-------- Provided entries --------

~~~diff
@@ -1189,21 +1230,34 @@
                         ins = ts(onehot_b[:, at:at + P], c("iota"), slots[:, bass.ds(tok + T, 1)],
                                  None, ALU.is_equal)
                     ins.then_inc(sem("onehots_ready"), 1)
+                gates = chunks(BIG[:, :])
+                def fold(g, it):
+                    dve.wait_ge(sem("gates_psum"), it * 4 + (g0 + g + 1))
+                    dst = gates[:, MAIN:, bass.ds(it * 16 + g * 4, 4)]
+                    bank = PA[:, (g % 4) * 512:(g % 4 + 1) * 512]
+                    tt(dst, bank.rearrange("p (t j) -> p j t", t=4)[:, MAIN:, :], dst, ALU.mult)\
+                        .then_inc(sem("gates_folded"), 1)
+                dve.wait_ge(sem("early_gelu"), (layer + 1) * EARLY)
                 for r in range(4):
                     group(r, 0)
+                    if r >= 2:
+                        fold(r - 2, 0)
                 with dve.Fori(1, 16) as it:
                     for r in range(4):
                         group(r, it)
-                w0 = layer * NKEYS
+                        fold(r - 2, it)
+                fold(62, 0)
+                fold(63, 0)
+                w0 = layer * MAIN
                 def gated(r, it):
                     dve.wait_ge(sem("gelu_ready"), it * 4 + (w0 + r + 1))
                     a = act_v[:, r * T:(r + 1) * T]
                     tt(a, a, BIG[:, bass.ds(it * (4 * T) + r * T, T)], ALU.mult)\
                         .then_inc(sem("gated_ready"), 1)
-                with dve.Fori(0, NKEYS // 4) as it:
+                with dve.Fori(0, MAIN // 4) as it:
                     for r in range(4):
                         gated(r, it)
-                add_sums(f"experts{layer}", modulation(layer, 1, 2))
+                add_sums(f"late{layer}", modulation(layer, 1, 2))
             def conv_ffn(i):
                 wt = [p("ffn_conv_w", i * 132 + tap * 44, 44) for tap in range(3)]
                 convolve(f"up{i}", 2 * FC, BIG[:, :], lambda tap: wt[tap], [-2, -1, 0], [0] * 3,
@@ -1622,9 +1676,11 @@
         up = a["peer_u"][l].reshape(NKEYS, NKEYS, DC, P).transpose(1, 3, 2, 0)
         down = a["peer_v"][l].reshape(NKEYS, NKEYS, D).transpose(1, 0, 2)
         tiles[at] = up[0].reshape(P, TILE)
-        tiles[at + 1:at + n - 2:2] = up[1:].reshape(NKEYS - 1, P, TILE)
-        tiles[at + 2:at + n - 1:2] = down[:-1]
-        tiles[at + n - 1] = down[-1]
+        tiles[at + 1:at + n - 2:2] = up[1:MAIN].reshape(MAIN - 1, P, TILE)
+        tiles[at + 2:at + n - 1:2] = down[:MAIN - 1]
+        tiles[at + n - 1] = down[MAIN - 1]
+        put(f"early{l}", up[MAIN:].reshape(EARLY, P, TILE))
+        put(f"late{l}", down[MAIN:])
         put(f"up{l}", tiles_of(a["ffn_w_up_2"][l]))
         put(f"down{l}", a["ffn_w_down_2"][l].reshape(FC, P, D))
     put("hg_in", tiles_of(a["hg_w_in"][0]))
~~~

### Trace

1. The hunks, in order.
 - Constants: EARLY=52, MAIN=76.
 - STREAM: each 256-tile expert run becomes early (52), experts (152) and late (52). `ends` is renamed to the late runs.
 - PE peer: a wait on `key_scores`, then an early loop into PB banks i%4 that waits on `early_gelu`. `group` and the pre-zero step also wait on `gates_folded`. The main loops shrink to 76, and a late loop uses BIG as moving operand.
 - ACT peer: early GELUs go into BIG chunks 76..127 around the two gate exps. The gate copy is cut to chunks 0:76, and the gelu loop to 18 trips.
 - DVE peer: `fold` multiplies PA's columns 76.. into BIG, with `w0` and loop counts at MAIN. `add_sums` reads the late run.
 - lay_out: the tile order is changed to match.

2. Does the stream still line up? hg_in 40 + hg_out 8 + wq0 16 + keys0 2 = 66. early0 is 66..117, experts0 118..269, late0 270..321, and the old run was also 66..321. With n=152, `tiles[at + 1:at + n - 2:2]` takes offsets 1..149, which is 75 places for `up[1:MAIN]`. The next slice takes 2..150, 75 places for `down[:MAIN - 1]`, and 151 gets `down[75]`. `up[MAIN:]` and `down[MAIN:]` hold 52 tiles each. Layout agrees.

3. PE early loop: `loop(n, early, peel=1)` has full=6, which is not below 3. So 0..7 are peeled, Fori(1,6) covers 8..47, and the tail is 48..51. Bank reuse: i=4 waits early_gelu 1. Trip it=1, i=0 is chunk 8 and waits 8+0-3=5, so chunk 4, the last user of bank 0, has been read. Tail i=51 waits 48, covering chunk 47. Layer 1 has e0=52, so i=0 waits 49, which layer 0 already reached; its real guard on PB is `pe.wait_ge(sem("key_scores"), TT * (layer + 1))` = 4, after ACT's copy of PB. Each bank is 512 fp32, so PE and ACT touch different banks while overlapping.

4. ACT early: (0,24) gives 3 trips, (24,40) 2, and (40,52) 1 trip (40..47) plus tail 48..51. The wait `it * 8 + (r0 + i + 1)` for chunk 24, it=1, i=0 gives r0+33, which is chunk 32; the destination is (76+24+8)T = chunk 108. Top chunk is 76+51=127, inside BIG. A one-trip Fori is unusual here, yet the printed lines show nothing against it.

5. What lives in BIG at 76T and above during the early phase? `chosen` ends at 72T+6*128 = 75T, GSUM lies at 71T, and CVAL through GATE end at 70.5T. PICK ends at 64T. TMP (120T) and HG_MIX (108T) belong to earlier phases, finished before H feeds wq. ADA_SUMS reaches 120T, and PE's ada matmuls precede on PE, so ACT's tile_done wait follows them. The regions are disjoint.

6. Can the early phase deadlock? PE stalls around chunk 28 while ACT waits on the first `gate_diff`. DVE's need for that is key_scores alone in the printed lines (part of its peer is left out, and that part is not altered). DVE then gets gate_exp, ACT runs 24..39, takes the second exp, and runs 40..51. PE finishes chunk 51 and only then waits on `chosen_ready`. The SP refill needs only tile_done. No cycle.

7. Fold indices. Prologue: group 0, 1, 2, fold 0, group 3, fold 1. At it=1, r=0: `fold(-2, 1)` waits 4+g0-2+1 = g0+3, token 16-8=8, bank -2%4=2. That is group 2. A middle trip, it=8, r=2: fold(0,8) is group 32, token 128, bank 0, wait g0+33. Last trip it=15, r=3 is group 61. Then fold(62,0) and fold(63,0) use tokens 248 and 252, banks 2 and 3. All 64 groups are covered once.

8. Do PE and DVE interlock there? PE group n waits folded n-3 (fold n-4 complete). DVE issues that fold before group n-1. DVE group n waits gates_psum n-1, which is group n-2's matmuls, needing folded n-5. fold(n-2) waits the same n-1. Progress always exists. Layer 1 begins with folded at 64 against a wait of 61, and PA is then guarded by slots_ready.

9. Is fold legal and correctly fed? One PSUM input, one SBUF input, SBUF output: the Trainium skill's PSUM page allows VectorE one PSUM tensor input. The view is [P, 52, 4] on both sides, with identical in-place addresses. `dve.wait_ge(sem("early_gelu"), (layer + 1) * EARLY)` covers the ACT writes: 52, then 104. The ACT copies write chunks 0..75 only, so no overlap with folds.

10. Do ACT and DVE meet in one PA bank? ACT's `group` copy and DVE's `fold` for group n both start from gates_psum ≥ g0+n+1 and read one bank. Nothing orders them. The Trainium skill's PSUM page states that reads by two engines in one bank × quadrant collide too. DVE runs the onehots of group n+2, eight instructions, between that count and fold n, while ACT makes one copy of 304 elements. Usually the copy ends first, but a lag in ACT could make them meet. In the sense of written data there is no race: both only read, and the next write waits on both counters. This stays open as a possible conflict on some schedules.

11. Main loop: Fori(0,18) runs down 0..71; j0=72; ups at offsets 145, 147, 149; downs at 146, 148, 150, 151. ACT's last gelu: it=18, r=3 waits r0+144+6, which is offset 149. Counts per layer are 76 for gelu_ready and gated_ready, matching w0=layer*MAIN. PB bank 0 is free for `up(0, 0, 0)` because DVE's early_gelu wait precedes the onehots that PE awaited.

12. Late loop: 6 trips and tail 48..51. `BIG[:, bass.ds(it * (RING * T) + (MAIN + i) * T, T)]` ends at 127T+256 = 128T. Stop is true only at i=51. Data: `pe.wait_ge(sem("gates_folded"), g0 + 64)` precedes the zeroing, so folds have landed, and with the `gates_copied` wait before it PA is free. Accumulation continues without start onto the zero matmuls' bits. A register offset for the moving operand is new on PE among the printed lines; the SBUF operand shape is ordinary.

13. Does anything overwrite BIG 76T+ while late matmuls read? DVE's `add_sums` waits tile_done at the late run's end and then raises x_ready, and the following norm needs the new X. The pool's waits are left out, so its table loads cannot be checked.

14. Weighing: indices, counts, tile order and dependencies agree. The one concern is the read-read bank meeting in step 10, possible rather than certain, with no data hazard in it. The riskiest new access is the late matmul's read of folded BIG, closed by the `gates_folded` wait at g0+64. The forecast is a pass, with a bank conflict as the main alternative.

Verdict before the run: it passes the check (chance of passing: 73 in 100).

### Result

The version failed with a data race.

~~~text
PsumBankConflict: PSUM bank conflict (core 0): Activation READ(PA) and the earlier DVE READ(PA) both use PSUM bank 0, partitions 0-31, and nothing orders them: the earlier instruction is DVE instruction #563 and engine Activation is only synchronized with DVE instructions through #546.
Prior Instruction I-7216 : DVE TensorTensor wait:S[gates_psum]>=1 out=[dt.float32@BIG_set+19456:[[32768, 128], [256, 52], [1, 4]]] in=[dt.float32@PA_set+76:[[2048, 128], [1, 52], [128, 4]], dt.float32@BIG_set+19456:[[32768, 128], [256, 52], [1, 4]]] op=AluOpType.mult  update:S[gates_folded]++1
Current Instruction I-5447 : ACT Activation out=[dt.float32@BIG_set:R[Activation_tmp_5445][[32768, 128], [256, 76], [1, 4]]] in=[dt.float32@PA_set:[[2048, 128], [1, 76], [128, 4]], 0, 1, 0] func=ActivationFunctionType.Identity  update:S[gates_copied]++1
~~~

--------

[Assignment]: I'd like the lines above from the one with "14. Weighing: indices, counts, tile" up to and including the one with "PsumBankConflict: PSUM bank" copied exactly, with no other lines.

[Response below]:
14. Weighing: indices, counts, tile order and dependencies agree. The one concern is the read-read bank meeting in step 10, possible rather than certain, with no data hazard in it. The riskiest new access is the late matmul's read of folded BIG, closed by the `gates_folded` wait at g0+64. The forecast is a pass, with a bank conflict as the main alternative.

Verdict before the run: it passes the check (chance of passing: 73 in 100).

### Result

The version failed with a data race.

~~~text
PsumBankConflict: PSUM bank conflict (core 0): Activation READ(PA) and the earlier DVE READ(PA) both use PSUM bank 0, partitions 0-31, and nothing orders them: the earlier instruction is DVE instruction #563 and engine Activation is only synchronized with DVE instructions through #546.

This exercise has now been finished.